▶

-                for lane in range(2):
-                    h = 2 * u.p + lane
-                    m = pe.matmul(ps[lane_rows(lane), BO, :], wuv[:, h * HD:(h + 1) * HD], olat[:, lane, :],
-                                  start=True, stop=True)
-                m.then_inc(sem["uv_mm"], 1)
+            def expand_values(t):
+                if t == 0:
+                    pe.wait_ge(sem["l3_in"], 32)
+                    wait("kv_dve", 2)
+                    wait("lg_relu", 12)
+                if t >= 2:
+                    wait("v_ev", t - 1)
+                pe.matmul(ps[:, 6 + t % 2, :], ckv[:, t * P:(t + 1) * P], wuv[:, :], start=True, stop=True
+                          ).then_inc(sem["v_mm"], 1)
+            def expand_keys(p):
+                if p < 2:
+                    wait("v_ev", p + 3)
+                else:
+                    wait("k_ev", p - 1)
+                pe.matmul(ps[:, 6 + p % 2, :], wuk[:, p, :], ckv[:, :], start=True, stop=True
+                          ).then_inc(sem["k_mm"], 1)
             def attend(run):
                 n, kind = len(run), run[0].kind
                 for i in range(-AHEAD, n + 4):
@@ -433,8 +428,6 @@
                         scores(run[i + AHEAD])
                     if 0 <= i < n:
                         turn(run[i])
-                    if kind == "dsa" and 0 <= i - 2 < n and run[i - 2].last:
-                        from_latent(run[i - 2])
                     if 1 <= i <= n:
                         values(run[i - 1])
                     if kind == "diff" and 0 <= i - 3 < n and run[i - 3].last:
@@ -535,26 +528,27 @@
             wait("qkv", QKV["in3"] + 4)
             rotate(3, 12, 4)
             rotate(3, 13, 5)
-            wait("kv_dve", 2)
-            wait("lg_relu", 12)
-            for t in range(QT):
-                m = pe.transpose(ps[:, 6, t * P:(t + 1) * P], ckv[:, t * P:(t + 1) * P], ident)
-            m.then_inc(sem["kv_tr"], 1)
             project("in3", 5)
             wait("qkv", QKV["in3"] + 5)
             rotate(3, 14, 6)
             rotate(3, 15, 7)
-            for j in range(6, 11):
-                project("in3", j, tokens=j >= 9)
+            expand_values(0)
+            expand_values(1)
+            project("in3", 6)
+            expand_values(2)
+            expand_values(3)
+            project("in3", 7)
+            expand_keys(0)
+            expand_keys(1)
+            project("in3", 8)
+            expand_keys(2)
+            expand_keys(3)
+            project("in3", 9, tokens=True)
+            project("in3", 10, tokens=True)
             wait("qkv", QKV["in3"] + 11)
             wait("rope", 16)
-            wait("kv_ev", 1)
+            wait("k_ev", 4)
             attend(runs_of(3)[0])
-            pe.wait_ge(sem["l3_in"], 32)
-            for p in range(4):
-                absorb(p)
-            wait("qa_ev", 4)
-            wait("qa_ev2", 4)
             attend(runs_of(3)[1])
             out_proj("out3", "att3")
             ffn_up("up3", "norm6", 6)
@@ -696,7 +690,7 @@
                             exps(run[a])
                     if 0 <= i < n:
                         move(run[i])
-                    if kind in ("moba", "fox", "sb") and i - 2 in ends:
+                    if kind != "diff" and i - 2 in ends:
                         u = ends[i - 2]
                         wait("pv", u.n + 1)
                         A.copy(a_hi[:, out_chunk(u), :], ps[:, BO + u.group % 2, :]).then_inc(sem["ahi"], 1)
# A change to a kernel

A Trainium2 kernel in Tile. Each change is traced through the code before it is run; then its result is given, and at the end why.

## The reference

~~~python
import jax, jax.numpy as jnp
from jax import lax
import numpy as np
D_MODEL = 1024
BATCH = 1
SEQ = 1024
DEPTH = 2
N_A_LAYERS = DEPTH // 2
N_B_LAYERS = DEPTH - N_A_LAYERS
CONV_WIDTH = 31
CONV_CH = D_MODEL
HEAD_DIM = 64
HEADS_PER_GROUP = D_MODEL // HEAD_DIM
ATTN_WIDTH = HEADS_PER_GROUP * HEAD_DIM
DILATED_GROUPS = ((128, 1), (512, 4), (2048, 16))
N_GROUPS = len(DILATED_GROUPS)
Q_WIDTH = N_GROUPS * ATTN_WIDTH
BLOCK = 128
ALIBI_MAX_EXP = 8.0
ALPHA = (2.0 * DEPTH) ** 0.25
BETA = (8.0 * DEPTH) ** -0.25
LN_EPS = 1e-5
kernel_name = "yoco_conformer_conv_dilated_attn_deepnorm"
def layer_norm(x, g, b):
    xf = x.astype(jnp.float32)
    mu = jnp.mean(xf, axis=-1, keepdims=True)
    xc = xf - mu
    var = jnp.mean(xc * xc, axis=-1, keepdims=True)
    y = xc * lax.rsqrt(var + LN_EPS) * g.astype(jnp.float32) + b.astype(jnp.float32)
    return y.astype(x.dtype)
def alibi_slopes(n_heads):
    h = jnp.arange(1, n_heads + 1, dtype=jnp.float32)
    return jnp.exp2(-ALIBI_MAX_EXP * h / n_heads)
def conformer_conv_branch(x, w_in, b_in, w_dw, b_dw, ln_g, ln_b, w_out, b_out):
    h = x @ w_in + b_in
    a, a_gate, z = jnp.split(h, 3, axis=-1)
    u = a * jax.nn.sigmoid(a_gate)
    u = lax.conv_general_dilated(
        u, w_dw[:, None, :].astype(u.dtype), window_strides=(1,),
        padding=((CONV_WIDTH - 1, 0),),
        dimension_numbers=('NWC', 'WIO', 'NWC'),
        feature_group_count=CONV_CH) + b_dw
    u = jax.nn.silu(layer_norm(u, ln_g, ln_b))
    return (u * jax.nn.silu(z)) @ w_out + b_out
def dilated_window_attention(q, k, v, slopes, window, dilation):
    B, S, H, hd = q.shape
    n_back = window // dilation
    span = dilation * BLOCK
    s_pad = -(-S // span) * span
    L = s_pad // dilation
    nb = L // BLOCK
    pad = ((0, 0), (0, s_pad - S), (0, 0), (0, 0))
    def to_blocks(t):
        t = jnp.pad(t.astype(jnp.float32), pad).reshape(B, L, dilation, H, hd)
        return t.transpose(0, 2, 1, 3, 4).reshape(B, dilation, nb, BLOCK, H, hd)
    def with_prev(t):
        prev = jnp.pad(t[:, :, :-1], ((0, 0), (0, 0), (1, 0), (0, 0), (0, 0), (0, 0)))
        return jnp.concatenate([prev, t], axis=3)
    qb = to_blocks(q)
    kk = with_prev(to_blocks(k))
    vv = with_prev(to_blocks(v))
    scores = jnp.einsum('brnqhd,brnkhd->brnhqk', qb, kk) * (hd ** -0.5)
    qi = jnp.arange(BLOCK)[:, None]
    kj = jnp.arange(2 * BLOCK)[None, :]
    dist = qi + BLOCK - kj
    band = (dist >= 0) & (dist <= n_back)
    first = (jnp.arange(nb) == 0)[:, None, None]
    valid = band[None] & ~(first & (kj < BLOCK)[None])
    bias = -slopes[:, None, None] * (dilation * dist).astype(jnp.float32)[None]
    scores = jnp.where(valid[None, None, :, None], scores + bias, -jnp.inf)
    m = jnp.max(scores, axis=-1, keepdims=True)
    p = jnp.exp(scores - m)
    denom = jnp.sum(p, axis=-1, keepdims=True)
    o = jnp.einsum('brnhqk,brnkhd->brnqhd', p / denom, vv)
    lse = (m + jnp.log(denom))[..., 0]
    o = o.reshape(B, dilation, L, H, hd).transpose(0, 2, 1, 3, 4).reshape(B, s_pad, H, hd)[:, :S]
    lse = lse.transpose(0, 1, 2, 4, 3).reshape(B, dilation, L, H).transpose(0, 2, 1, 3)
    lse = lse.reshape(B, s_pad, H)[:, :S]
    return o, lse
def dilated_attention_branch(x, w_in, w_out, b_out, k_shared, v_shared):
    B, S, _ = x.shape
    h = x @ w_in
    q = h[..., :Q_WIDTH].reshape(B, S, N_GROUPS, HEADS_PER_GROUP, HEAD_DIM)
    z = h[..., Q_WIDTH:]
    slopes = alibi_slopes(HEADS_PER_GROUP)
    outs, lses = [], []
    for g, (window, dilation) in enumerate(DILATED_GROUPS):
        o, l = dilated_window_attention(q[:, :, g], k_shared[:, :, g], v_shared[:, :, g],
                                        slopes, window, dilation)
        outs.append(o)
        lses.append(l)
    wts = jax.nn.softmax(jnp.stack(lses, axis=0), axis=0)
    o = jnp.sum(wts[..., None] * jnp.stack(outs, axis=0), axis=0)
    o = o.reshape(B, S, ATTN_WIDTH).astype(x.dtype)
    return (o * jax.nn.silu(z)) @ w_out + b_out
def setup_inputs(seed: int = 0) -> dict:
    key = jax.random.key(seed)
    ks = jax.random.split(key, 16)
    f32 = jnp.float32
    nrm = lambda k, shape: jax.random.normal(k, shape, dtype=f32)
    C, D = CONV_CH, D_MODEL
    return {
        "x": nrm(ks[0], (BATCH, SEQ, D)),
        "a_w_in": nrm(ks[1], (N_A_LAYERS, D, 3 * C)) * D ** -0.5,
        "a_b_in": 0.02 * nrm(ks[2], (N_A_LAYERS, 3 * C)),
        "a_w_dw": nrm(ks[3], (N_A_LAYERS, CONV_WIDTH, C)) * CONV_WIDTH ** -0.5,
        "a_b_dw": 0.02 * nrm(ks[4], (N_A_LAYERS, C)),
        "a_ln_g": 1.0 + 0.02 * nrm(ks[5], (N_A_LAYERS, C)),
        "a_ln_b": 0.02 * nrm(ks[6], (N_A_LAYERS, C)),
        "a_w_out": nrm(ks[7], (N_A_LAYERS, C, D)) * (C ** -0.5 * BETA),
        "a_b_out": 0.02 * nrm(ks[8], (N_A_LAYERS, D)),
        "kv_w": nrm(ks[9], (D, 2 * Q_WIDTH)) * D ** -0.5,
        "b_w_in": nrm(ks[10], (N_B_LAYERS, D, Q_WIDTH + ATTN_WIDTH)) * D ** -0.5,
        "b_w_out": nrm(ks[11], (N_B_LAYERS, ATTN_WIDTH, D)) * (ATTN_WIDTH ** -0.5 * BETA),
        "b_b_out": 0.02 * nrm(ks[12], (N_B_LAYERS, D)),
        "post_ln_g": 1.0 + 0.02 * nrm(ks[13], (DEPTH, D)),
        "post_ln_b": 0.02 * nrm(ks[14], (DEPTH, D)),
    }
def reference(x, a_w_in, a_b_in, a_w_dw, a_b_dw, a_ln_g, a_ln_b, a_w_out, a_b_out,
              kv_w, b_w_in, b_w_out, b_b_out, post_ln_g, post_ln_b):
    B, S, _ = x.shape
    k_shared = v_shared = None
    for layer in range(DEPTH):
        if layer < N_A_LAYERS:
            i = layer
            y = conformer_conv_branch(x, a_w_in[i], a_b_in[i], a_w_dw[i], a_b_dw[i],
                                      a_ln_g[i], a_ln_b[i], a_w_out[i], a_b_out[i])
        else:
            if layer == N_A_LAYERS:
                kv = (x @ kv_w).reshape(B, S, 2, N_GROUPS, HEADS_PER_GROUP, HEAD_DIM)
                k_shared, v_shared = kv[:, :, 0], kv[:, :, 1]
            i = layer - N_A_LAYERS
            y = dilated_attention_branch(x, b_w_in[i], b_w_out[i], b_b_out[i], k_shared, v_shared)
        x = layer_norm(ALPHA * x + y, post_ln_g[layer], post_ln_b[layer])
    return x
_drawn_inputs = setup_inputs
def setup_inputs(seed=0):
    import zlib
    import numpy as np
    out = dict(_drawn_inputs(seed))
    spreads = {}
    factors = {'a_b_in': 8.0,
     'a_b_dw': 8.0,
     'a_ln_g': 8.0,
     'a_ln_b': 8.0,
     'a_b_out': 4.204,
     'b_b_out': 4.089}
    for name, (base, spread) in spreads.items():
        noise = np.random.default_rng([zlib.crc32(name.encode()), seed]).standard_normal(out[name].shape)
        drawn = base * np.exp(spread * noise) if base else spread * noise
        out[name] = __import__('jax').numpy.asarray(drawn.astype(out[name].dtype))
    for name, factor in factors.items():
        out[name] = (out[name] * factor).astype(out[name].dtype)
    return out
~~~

◀

ABOUT THIS TASK
Transcribe the lines above between the line holding "return jnp.exp2(-ALIBI_MAX_EXP *" and the line holding "kj = jnp.arange(2 * BLOCK)[None, :]", inclusive, exactly as they stand and with nothing added.

ANSWER BELOW
    return jnp.exp2(-ALIBI_MAX_EXP * h / n_heads)
def conformer_conv_branch(x, w_in, b_in, w_dw, b_dw, ln_g, ln_b, w_out, b_out):
    h = x @ w_in + b_in
    a, a_gate, z = jnp.split(h, 3, axis=-1)
    u = a * jax.nn.sigmoid(a_gate)
    u = lax.conv_general_dilated(
        u, w_dw[:, None, :].astype(u.dtype), window_strides=(1,),
        padding=((CONV_WIDTH - 1, 0),),
        dimension_numbers=('NWC', 'WIO', 'NWC'),
        feature_group_count=CONV_CH) + b_dw
    u = jax.nn.silu(layer_norm(u, ln_g, ln_b))
    return (u * jax.nn.silu(z)) @ w_out + b_out
def dilated_window_attention(q, k, v, slopes, window, dilation):
    B, S, H, hd = q.shape
    n_back = window // dilation
    span = dilation * BLOCK
    s_pad = -(-S // span) * span
    L = s_pad // dilation
    nb = L // BLOCK
    pad = ((0, 0), (0, s_pad - S), (0, 0), (0, 0))
    def to_blocks(t):
        t = jnp.pad(t.astype(jnp.float32), pad).reshape(B, L, dilation, H, hd)
        return t.transpose(0, 2, 1, 3, 4).reshape(B, dilation, nb, BLOCK, H, hd)
    def with_prev(t):
        prev = jnp.pad(t[:, :, :-1], ((0, 0), (0, 0), (1, 0), (0, 0), (0, 0), (0, 0)))
        return jnp.concatenate([prev, t], axis=3)
    qb = to_blocks(q)
    kk = with_prev(to_blocks(k))
    vv = with_prev(to_blocks(v))
    scores = jnp.einsum('brnqhd,brnkhd->brnhqk', qb, kk) * (hd ** -0.5)
    qi = jnp.arange(BLOCK)[:, None]
    kj = jnp.arange(2 * BLOCK)[None, :]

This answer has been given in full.